Task goal ▸
Copy all of the records exactly.

Stored items from a collection:
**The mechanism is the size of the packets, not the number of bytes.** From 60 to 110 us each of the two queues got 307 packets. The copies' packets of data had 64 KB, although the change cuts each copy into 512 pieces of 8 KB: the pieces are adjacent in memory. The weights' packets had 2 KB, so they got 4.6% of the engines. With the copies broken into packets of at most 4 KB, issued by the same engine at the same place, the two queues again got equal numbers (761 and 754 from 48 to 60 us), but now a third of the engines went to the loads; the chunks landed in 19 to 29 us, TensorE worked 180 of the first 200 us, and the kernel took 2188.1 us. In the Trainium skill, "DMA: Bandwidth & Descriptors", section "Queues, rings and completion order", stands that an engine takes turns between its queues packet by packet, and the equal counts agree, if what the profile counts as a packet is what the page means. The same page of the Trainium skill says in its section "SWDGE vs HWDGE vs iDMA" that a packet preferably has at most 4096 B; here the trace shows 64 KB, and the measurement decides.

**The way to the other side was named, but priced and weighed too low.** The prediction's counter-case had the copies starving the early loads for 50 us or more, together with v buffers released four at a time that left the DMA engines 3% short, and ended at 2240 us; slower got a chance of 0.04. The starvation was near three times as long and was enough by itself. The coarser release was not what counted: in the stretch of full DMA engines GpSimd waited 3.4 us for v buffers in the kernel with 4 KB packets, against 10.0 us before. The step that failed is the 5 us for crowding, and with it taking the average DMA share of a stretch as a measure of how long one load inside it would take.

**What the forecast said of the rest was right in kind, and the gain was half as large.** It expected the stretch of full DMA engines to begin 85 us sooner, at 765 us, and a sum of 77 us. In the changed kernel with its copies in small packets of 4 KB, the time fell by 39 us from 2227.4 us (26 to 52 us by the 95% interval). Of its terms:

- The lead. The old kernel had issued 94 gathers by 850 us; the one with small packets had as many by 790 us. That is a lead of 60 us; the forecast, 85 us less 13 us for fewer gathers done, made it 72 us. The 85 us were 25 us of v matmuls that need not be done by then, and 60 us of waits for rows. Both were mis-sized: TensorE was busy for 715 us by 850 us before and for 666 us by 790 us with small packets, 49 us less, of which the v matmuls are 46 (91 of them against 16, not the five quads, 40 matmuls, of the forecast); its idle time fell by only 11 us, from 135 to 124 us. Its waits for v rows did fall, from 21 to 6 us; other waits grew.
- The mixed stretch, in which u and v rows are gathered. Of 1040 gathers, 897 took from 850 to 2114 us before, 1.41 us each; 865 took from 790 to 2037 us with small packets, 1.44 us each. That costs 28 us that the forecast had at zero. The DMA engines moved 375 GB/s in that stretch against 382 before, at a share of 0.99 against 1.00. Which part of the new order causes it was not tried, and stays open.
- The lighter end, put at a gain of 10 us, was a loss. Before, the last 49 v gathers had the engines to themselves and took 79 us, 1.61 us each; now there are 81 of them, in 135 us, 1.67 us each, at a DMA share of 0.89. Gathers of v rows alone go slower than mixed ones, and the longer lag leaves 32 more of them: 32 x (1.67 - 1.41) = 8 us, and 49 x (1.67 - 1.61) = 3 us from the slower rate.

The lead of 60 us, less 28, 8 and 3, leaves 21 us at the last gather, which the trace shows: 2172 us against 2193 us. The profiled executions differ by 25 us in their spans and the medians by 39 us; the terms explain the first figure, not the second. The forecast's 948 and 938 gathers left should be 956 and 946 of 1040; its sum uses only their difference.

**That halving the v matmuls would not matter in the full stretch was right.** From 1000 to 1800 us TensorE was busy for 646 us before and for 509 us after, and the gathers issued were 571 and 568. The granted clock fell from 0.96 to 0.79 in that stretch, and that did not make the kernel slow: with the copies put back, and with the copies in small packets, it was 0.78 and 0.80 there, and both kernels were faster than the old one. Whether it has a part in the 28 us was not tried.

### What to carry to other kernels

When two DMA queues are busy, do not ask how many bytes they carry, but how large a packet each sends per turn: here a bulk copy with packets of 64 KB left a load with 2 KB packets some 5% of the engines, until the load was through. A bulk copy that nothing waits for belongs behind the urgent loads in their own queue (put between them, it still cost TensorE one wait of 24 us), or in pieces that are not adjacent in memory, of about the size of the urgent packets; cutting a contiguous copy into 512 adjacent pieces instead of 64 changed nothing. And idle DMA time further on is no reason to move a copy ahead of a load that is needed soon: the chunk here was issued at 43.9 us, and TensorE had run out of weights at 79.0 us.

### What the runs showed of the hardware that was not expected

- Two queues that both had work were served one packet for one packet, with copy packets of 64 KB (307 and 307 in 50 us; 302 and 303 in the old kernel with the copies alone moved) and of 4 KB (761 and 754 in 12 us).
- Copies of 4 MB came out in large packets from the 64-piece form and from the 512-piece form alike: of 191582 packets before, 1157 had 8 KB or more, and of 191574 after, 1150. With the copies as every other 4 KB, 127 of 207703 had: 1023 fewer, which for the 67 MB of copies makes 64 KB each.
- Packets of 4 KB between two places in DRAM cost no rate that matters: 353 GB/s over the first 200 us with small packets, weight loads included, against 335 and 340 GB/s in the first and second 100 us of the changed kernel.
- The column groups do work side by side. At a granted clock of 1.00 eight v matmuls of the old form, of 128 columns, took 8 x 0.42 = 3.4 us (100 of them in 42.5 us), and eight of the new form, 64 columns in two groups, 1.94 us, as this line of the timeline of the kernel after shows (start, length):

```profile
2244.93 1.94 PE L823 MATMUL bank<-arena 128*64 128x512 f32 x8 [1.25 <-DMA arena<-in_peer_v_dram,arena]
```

Response for this exercise ▸
**The mechanism is the size of the packets, not the number of bytes.** From 60 to 110 us each of the two queues got 307 packets. The copies' packets of data had 64 KB, although the change cuts each copy into 512 pieces of 8 KB: the pieces are adjacent in memory. The weights' packets had 2 KB, so they got 4.6% of the engines. With the copies broken into packets of at most 4 KB, issued by the same engine at the same place, the two queues again got equal numbers (761 and 754 from 48 to 60 us), but now a third of the engines went to the loads; the chunks landed in 19 to 29 us, TensorE worked 180 of the first 200 us, and the kernel took 2188.1 us. In the Trainium skill, "DMA: Bandwidth & Descriptors", section "Queues, rings and completion order", stands that an engine takes turns between its queues packet by packet, and the equal counts agree, if what the profile counts as a packet is what the page means. The same page of the Trainium skill says in its section "SWDGE vs HWDGE vs iDMA" that a packet preferably has at most 4096 B; here the trace shows 64 KB, and the measurement decides.

**The way to the other side was named, but priced and weighed too low.** The prediction's counter-case had the copies starving the early loads for 50 us or more, together with v buffers released four at a time that left the DMA engines 3% short, and ended at 2240 us; slower got a chance of 0.04. The starvation was near three times as long and was enough by itself. The coarser release was not what counted: in the stretch of full DMA engines GpSimd waited 3.4 us for v buffers in the kernel with 4 KB packets, against 10.0 us before. The step that failed is the 5 us for crowding, and with it taking the average DMA share of a stretch as a measure of how long one load inside it would take.

**What the forecast said of the rest was right in kind, and the gain was half as large.** It expected the stretch of full DMA engines to begin 85 us sooner, at 765 us, and a sum of 77 us. In the changed kernel with its copies in small packets of 4 KB, the time fell by 39 us from 2227.4 us (26 to 52 us by the 95% interval). Of its terms:

- The lead. The old kernel had issued 94 gathers by 850 us; the one with small packets had as many by 790 us. That is a lead of 60 us; the forecast, 85 us less 13 us for fewer gathers done, made it 72 us. The 85 us were 25 us of v matmuls that need not be done by then, and 60 us of waits for rows. Both were mis-sized: TensorE was busy for 715 us by 850 us before and for 666 us by 790 us with small packets, 49 us less, of which the v matmuls are 46 (91 of them against 16, not the five quads, 40 matmuls, of the forecast); its idle time fell by only 11 us, from 135 to 124 us. Its waits for v rows did fall, from 21 to 6 us; other waits grew.
- The mixed stretch, in which u and v rows are gathered. Of 1040 gathers, 897 took from 850 to 2114 us before, 1.41 us each; 865 took from 790 to 2037 us with small packets, 1.44 us each. That costs 28 us that the forecast had at zero. The DMA engines moved 375 GB/s in that stretch against 382 before, at a share of 0.99 against 1.00. Which part of the new order causes it was not tried, and stays open.
- The lighter end, put at a gain of 10 us, was a loss. Before, the last 49 v gathers had the engines to themselves and took 79 us, 1.61 us each; now there are 81 of them, in 135 us, 1.67 us each, at a DMA share of 0.89. Gathers of v rows alone go slower than mixed ones, and the longer lag leaves 32 more of them: 32 x (1.67 - 1.41) = 8 us, and 49 x (1.67 - 1.61) = 3 us from the slower rate.

The lead of 60 us, less 28, 8 and 3, leaves 21 us at the last gather, which the trace shows: 2172 us against 2193 us. The profiled executions differ by 25 us in their spans and the medians by 39 us; the terms explain the first figure, not the second. The forecast's 948 and 938 gathers left should be 956 and 946 of 1040; its sum uses only their difference.

**That halving the v matmuls would not matter in the full stretch was right.** From 1000 to 1800 us TensorE was busy for 646 us before and for 509 us after, and the gathers issued were 571 and 568. The granted clock fell from 0.96 to 0.79 in that stretch, and that did not make the kernel slow: with the copies put back, and with the copies in small packets, it was 0.78 and 0.80 there, and both kernels were faster than the old one. Whether it has a part in the 28 us was not tried.

### What to carry to other kernels

When two DMA queues are busy, do not ask how many bytes they carry, but how large a packet each sends per turn: here a bulk copy with packets of 64 KB left a load with 2 KB packets some 5% of the engines, until the load was through. A bulk copy that nothing waits for belongs behind the urgent loads in their own queue (put between them, it still cost TensorE one wait of 24 us), or in pieces that are not adjacent in memory, of about the size of the urgent packets; cutting a contiguous copy into 512 adjacent pieces instead of 64 changed nothing. And idle DMA time further on is no reason to move a copy ahead of a load that is needed soon: the chunk here was issued at 43.9 us, and TensorE had run out of weights at 79.0 us.

### What the runs showed of the hardware that was not expected

- Two queues that both had work were served one packet for one packet, with copy packets of 64 KB (307 and 307 in 50 us; 302 and 303 in the old kernel with the copies alone moved) and of 4 KB (761 and 754 in 12 us).
- Copies of 4 MB came out in large packets from the 64-piece form and from the 512-piece form alike: of 191582 packets before, 1157 had 8 KB or more, and of 191574 after, 1150. With the copies as every other 4 KB, 127 of 207703 had: 1023 fewer, which for the 67 MB of copies makes 64 KB each.
- Packets of 4 KB between two places in DRAM cost no rate that matters: 353 GB/s over the first 200 us with small packets, weight loads included, against 335 and 340 GB/s in the first and second 100 us of the changed kernel.
- The column groups do work side by side. At a granted clock of 1.00 eight v matmuls of the old form, of 128 columns, took 8 x 0.42 = 3.4 us (100 of them in 42.5 us), and eight of the new form, 64 columns in two groups, 1.94 us, as this line of the timeline of the kernel after shows (start, length):

```profile
2244.93 1.94 PE L823 MATMUL bank<-arena 128*64 128x512 f32 x8 [1.25 <-DMA arena<-in_peer_v_dram,arena]
```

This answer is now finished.